[Stored items from a collection]
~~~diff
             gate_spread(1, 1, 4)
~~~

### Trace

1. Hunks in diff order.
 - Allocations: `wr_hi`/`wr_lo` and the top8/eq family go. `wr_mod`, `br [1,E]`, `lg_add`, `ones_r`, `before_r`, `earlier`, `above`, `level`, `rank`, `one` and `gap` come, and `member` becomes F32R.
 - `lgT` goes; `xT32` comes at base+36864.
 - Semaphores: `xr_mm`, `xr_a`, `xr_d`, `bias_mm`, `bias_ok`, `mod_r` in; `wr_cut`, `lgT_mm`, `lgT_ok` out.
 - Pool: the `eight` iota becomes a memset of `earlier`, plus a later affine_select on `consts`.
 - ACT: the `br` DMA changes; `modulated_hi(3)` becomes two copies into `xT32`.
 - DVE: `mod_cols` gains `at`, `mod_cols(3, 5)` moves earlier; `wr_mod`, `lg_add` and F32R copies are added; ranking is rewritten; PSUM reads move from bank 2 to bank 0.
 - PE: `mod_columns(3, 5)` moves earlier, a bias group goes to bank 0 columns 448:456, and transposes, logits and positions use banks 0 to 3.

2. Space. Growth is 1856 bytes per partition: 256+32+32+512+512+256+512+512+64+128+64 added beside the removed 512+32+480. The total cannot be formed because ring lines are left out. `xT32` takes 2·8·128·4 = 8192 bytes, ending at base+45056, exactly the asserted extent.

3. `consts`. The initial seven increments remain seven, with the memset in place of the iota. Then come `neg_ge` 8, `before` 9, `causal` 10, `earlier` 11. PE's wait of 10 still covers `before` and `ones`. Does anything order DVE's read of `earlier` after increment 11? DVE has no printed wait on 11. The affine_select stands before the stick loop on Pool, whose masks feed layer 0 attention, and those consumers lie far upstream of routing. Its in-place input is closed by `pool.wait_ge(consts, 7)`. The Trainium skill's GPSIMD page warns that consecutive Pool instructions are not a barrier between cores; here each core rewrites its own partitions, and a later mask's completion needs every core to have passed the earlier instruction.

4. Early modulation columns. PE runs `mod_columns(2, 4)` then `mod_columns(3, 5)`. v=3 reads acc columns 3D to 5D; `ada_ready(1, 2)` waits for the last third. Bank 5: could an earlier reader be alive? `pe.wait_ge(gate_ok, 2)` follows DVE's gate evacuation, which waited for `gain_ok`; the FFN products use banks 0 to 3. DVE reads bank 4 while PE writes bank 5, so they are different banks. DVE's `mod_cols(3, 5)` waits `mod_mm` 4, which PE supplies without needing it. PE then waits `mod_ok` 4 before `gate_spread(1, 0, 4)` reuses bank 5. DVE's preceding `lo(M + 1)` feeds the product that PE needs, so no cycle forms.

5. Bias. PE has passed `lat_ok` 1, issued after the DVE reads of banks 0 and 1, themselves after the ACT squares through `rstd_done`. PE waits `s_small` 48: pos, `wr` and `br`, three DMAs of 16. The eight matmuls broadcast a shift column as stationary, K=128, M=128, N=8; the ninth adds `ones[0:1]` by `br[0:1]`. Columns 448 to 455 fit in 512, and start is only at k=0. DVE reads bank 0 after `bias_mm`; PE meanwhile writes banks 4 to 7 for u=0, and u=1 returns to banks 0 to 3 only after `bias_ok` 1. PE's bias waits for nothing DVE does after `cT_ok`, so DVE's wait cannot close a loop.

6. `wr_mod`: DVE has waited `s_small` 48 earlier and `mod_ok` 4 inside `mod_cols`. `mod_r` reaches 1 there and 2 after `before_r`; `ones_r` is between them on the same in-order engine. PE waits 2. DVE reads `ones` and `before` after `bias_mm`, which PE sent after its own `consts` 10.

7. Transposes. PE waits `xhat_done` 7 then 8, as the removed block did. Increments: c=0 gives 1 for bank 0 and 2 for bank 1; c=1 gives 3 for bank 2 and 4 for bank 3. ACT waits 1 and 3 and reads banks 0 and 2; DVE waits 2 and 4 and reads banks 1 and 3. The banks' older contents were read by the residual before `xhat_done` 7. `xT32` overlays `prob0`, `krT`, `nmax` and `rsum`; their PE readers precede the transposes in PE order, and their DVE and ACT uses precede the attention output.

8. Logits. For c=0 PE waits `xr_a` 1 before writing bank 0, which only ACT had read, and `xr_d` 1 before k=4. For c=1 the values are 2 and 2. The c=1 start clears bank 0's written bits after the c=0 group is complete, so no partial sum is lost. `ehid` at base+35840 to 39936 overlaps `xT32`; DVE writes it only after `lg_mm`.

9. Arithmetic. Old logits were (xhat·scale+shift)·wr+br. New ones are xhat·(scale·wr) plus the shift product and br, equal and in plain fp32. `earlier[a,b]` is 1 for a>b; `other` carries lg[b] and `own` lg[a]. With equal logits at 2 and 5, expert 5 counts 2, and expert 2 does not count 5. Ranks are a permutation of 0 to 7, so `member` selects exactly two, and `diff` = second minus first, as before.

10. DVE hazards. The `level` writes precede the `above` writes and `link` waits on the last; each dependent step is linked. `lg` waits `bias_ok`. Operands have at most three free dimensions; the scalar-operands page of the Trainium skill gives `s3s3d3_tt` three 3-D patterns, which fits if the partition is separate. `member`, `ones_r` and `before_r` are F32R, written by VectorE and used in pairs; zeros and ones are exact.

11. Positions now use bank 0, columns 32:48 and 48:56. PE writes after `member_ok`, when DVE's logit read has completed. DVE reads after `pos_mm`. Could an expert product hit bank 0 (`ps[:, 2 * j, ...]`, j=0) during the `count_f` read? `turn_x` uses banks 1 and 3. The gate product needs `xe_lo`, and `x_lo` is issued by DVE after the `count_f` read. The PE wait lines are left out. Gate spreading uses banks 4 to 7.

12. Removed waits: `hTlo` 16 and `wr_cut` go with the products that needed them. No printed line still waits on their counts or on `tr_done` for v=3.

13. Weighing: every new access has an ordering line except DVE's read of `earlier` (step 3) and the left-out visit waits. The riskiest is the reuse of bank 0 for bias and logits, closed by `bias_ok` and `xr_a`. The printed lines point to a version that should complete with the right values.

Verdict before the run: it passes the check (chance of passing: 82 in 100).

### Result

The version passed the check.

» **Your task**:
Beginning with the line that contains "13. Weighing: every", set down every line through the end of the data without change.

» **Written answer**:
13. Weighing: every new access has an ordering line except DVE's read of `earlier` (step 3) and the left-out visit waits. The riskiest is the reuse of bank 0 for bias and logits, closed by `bias_ok` and `xr_a`. The printed lines point to a version that should complete with the right values.

Verdict before the run: it passes the check (chance of passing: 82 in 100).

### Result

The version passed the check.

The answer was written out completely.